Records from a dataset
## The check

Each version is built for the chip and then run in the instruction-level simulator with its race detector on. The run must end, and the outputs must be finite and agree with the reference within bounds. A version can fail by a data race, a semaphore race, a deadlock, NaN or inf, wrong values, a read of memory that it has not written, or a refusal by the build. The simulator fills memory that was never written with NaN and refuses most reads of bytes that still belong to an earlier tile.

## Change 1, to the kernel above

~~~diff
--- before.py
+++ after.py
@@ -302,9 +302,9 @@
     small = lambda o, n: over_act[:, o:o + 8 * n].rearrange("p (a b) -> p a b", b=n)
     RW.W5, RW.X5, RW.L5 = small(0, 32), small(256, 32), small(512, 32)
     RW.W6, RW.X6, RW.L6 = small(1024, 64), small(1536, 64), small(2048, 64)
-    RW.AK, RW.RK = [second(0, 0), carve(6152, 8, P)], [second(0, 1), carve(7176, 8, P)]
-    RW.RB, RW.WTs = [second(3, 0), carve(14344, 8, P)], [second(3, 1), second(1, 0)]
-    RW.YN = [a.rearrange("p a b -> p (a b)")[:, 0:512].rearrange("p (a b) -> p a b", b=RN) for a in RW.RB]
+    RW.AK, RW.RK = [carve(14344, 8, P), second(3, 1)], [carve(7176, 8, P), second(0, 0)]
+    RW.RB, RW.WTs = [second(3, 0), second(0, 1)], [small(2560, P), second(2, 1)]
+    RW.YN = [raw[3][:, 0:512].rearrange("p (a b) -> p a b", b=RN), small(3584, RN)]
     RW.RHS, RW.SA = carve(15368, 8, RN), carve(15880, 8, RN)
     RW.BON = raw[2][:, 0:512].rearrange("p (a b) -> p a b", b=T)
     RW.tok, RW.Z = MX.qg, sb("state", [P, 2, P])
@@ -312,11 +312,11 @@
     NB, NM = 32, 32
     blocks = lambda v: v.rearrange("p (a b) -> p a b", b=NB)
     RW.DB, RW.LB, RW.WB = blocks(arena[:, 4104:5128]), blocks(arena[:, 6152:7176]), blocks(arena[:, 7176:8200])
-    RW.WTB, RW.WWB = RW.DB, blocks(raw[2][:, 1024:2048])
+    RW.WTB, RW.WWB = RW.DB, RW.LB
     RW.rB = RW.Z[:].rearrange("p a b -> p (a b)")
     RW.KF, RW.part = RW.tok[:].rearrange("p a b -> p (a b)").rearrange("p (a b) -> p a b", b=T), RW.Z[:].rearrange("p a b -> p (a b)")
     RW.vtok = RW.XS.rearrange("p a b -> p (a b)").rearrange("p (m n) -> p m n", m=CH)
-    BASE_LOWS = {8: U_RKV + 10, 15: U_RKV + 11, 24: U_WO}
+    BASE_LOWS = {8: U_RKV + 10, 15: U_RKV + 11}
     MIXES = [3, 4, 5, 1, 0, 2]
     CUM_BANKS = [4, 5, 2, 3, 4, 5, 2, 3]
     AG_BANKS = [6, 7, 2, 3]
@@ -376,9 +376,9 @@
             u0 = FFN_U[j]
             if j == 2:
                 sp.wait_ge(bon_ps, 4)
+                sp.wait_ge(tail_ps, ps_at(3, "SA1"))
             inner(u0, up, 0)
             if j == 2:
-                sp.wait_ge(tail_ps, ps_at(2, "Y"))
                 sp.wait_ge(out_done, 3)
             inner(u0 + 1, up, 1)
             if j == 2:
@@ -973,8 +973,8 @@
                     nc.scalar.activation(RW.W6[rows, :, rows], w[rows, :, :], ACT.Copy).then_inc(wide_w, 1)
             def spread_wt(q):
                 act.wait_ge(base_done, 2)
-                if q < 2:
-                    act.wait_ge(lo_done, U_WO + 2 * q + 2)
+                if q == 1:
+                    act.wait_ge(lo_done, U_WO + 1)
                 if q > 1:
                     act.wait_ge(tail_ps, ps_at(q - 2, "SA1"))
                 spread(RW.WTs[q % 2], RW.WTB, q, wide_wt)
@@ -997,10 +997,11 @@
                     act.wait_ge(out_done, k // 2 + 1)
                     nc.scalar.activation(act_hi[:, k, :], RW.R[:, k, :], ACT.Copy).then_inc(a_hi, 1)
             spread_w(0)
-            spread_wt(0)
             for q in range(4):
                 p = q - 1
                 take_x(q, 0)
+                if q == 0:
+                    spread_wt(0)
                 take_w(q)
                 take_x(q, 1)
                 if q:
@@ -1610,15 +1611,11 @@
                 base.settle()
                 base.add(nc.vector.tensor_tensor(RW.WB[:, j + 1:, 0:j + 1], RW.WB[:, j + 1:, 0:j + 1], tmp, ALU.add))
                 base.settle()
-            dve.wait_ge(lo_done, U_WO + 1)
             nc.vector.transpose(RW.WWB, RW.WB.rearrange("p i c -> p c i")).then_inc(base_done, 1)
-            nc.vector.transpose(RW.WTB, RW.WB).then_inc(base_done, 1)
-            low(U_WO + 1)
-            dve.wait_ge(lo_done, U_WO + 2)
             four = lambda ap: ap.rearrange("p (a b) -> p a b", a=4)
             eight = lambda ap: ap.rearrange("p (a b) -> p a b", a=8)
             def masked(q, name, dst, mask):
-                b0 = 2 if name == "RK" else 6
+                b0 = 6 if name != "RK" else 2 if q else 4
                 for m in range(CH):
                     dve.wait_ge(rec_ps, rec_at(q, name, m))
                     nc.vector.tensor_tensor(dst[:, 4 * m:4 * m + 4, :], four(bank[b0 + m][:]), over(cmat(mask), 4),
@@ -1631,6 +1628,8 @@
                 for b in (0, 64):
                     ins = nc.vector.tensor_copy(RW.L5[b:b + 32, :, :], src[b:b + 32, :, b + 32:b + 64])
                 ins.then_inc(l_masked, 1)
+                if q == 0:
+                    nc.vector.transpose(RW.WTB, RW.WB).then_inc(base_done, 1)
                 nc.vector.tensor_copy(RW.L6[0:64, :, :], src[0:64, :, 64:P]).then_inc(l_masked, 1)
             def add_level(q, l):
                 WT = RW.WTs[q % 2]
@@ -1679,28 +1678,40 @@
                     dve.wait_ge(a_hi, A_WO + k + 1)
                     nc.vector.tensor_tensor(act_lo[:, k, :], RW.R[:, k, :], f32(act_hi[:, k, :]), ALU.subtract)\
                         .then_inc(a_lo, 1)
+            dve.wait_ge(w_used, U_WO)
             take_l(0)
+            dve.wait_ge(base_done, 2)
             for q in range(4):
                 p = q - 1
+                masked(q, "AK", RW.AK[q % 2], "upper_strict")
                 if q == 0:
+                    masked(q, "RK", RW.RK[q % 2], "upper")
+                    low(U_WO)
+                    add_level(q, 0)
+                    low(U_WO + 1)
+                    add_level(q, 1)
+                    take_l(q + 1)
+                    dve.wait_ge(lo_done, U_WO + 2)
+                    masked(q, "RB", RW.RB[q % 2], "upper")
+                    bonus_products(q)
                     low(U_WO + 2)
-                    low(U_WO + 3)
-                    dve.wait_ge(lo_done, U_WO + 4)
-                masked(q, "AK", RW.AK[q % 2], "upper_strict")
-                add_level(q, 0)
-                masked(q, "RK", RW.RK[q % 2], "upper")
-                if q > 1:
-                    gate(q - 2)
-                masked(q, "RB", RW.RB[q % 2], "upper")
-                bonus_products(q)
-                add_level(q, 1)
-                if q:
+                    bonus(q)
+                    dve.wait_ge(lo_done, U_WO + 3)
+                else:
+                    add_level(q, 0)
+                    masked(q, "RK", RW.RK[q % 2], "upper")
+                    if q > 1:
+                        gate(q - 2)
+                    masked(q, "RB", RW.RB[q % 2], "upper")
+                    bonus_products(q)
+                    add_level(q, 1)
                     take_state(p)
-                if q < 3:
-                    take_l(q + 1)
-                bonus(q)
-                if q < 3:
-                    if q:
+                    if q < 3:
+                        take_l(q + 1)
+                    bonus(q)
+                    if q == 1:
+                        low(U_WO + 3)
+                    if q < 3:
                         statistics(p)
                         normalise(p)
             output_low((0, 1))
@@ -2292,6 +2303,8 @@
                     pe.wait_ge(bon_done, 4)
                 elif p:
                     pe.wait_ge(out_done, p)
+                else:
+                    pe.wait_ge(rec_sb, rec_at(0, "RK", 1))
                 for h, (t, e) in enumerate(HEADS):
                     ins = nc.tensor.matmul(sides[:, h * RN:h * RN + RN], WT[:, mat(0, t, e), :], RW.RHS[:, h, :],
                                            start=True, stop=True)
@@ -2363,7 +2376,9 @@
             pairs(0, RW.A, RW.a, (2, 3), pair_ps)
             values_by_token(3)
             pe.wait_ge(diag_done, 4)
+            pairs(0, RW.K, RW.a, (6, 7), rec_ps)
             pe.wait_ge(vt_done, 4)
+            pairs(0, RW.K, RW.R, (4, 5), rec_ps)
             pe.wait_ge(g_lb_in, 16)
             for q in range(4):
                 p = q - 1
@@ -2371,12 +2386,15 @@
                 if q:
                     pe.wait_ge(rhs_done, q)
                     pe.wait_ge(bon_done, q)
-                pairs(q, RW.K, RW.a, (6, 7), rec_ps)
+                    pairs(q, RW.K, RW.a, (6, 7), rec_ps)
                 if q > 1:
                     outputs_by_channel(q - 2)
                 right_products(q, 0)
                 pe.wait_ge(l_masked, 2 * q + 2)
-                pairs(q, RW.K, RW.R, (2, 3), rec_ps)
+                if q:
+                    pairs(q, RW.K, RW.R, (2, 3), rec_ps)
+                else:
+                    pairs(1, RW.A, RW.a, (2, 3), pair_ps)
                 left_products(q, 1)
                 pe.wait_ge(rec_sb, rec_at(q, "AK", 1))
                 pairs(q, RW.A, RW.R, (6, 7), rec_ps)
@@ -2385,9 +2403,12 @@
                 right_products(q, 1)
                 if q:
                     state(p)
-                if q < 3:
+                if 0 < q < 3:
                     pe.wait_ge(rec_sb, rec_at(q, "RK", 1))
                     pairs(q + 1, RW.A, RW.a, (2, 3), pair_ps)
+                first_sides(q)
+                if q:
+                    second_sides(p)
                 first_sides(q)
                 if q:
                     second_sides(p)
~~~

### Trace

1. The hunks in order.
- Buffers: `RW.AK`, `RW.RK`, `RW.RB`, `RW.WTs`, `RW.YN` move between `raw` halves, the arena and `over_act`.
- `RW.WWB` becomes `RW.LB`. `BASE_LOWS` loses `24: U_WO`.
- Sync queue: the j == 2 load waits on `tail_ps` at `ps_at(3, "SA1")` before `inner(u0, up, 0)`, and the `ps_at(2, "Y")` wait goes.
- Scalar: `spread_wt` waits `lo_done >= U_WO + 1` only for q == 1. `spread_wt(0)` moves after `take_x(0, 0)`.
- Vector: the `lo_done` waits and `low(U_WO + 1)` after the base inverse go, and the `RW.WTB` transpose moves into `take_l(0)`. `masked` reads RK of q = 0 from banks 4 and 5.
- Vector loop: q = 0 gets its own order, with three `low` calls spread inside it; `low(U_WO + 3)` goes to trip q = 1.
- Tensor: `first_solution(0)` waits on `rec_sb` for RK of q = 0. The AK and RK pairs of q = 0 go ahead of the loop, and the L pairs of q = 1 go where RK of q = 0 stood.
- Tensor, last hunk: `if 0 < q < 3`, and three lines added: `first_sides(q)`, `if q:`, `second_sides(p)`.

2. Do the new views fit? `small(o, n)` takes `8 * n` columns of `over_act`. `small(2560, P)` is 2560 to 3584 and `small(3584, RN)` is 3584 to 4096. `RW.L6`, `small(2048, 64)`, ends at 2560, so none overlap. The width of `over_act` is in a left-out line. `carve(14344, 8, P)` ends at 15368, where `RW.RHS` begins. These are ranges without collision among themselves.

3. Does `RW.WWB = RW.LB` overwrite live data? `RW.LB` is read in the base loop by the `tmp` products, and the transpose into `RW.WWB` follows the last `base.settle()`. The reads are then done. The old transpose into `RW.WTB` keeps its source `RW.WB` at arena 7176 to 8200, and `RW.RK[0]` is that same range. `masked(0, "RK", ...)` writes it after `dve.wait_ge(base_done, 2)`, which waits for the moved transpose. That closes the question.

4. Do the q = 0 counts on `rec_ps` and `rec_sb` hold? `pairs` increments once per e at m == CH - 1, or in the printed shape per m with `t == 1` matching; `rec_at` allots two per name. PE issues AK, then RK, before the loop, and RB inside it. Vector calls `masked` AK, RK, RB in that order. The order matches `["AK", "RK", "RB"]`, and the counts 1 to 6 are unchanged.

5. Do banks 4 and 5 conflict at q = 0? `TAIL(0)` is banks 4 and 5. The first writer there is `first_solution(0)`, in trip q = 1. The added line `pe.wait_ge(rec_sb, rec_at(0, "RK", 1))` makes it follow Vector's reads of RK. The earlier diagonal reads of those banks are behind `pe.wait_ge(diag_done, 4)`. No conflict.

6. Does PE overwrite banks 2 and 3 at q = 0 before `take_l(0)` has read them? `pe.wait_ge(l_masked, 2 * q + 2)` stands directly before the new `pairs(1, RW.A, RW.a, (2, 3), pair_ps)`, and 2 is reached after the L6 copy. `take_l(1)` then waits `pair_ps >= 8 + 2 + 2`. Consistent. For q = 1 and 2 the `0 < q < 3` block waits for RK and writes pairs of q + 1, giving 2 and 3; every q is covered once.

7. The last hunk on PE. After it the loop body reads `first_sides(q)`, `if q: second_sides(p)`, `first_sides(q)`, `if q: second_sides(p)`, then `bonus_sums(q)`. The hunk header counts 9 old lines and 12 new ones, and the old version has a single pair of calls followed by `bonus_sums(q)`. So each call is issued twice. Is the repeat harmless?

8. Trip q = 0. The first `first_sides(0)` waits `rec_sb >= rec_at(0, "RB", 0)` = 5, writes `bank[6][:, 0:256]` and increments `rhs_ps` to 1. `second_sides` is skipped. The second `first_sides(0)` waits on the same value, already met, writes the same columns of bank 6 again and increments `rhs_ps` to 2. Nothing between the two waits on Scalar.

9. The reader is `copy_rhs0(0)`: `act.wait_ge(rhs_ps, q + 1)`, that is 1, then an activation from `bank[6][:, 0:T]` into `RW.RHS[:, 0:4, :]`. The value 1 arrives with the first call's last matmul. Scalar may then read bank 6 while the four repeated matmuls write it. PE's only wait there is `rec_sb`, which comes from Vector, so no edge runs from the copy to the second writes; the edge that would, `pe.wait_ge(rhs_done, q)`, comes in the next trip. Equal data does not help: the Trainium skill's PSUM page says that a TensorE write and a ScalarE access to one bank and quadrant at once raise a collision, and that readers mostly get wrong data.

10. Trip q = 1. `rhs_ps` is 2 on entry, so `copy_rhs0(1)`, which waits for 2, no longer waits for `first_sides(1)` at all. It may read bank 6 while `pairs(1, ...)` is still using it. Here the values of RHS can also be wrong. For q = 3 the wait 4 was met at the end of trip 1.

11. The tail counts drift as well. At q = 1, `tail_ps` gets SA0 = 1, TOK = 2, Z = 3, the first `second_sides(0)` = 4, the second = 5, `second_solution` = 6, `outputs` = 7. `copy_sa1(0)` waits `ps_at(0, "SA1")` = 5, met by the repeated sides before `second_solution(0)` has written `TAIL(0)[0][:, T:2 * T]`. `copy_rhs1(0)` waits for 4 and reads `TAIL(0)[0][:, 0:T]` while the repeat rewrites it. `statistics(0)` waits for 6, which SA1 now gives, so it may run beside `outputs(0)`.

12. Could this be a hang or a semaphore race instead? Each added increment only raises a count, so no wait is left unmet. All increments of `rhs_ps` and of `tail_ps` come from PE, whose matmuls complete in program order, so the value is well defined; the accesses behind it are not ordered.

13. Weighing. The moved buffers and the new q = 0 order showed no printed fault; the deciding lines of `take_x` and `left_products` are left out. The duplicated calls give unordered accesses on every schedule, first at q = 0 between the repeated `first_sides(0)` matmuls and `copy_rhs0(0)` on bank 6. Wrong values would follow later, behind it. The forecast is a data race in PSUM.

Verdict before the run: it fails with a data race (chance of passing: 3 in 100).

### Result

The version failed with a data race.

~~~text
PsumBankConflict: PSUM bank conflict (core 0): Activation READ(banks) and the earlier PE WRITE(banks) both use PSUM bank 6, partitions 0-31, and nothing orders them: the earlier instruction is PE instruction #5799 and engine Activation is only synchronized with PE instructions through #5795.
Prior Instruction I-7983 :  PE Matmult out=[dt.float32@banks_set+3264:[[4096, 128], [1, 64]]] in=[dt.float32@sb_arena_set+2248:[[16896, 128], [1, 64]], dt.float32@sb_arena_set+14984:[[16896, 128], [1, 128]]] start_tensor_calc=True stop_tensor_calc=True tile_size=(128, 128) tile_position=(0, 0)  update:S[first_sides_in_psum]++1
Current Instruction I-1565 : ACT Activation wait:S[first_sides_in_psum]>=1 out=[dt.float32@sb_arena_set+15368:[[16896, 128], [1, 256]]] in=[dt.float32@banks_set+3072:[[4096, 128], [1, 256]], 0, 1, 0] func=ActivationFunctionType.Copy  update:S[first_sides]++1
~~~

-- EXERCISE BRIEF --
Find and copy each line above that includes the string "lambda".

-- RESULT OF THE TASK --
     small = lambda o, n: over_act[:, o:o + 8 * n].rearrange("p (a b) -> p a b", b=n)
     blocks = lambda v: v.rearrange("p (a b) -> p a b", b=NB)
             four = lambda ap: ap.rearrange("p (a b) -> p a b", a=4)
             eight = lambda ap: ap.rearrange("p (a b) -> p a b", a=8)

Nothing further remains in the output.